* [PROBLEM DESCRIPTION]:
Down to the last line, the material below should be reproduced exactly.

* [DATA EXCERPTS]:
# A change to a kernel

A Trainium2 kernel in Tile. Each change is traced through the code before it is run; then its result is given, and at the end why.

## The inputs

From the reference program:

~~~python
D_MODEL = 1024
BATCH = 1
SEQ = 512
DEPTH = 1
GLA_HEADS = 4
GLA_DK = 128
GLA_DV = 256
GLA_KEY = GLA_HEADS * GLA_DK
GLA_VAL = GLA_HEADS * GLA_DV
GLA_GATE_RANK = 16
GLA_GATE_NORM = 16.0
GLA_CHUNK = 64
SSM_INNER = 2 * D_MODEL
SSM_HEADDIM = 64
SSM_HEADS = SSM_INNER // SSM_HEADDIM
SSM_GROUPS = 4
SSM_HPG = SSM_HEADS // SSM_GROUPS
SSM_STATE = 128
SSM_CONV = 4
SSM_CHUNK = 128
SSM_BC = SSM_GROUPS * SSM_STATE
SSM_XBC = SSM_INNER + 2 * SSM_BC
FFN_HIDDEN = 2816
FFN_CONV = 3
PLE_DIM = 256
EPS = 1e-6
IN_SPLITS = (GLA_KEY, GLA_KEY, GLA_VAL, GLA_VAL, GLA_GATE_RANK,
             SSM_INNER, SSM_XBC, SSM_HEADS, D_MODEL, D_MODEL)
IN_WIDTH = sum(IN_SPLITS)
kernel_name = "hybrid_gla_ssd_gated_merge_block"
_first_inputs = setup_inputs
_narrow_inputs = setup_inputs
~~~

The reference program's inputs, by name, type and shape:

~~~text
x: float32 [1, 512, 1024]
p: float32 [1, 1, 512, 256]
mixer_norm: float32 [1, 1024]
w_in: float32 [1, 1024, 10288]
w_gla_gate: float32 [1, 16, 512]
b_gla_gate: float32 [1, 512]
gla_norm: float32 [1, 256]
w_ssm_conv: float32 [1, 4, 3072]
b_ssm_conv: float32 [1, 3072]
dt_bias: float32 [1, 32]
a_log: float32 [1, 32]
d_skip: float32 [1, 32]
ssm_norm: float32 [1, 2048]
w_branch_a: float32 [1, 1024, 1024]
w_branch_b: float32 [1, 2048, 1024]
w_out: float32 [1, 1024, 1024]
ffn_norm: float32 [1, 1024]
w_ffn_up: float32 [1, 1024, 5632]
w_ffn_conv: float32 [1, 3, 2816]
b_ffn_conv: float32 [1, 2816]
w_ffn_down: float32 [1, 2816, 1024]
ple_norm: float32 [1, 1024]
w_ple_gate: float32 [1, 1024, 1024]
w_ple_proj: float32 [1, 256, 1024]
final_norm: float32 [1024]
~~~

* [WRITTEN ANSWER]:
# A change to a kernel

A Trainium2 kernel in Tile. Each change is traced through the code before it is run; then its result is given, and at the end why.

## The inputs

From the reference program:

~~~python
D_MODEL = 1024
BATCH = 1
SEQ = 512
DEPTH = 1
GLA_HEADS = 4
GLA_DK = 128
GLA_DV = 256
GLA_KEY = GLA_HEADS * GLA_DK
GLA_VAL = GLA_HEADS * GLA_DV
GLA_GATE_RANK = 16
GLA_GATE_NORM = 16.0
GLA_CHUNK = 64
SSM_INNER = 2 * D_MODEL
SSM_HEADDIM = 64
SSM_HEADS = SSM_INNER // SSM_HEADDIM
SSM_GROUPS = 4
SSM_HPG = SSM_HEADS // SSM_GROUPS
SSM_STATE = 128
SSM_CONV = 4
SSM_CHUNK = 128
SSM_BC = SSM_GROUPS * SSM_STATE
SSM_XBC = SSM_INNER + 2 * SSM_BC
FFN_HIDDEN = 2816
FFN_CONV = 3
PLE_DIM = 256
EPS = 1e-6
IN_SPLITS = (GLA_KEY, GLA_KEY, GLA_VAL, GLA_VAL, GLA_GATE_RANK,
             SSM_INNER, SSM_XBC, SSM_HEADS, D_MODEL, D_MODEL)
IN_WIDTH = sum(IN_SPLITS)
kernel_name = "hybrid_gla_ssd_gated_merge_block"
_first_inputs = setup_inputs
_narrow_inputs = setup_inputs
~~~

The reference program's inputs, by name, type and shape:

~~~text
x: float32 [1, 512, 1024]
p: float32 [1, 1, 512, 256]
mixer_norm: float32 [1, 1024]
w_in: float32 [1, 1024, 10288]
w_gla_gate: float32 [1, 16, 512]
b_gla_gate: float32 [1, 512]
gla_norm: float32 [1, 256]
w_ssm_conv: float32 [1, 4, 3072]
b_ssm_conv: float32 [1, 3072]
dt_bias: float32 [1, 32]
a_log: float32 [1, 32]
d_skip: float32 [1, 32]
ssm_norm: float32 [1, 2048]
w_branch_a: float32 [1, 1024, 1024]
w_branch_b: float32 [1, 2048, 1024]
w_out: float32 [1, 1024, 1024]
ffn_norm: float32 [1, 1024]
w_ffn_up: float32 [1, 1024, 5632]
w_ffn_conv: float32 [1, 3, 2816]
b_ffn_conv: float32 [1, 2816]
w_ffn_down: float32 [1, 2816, 1024]
ple_norm: float32 [1, 1024]
w_ple_gate: float32 [1, 1024, 1024]
w_ple_proj: float32 [1, 256, 1024]
final_norm: float32 [1024]
~~~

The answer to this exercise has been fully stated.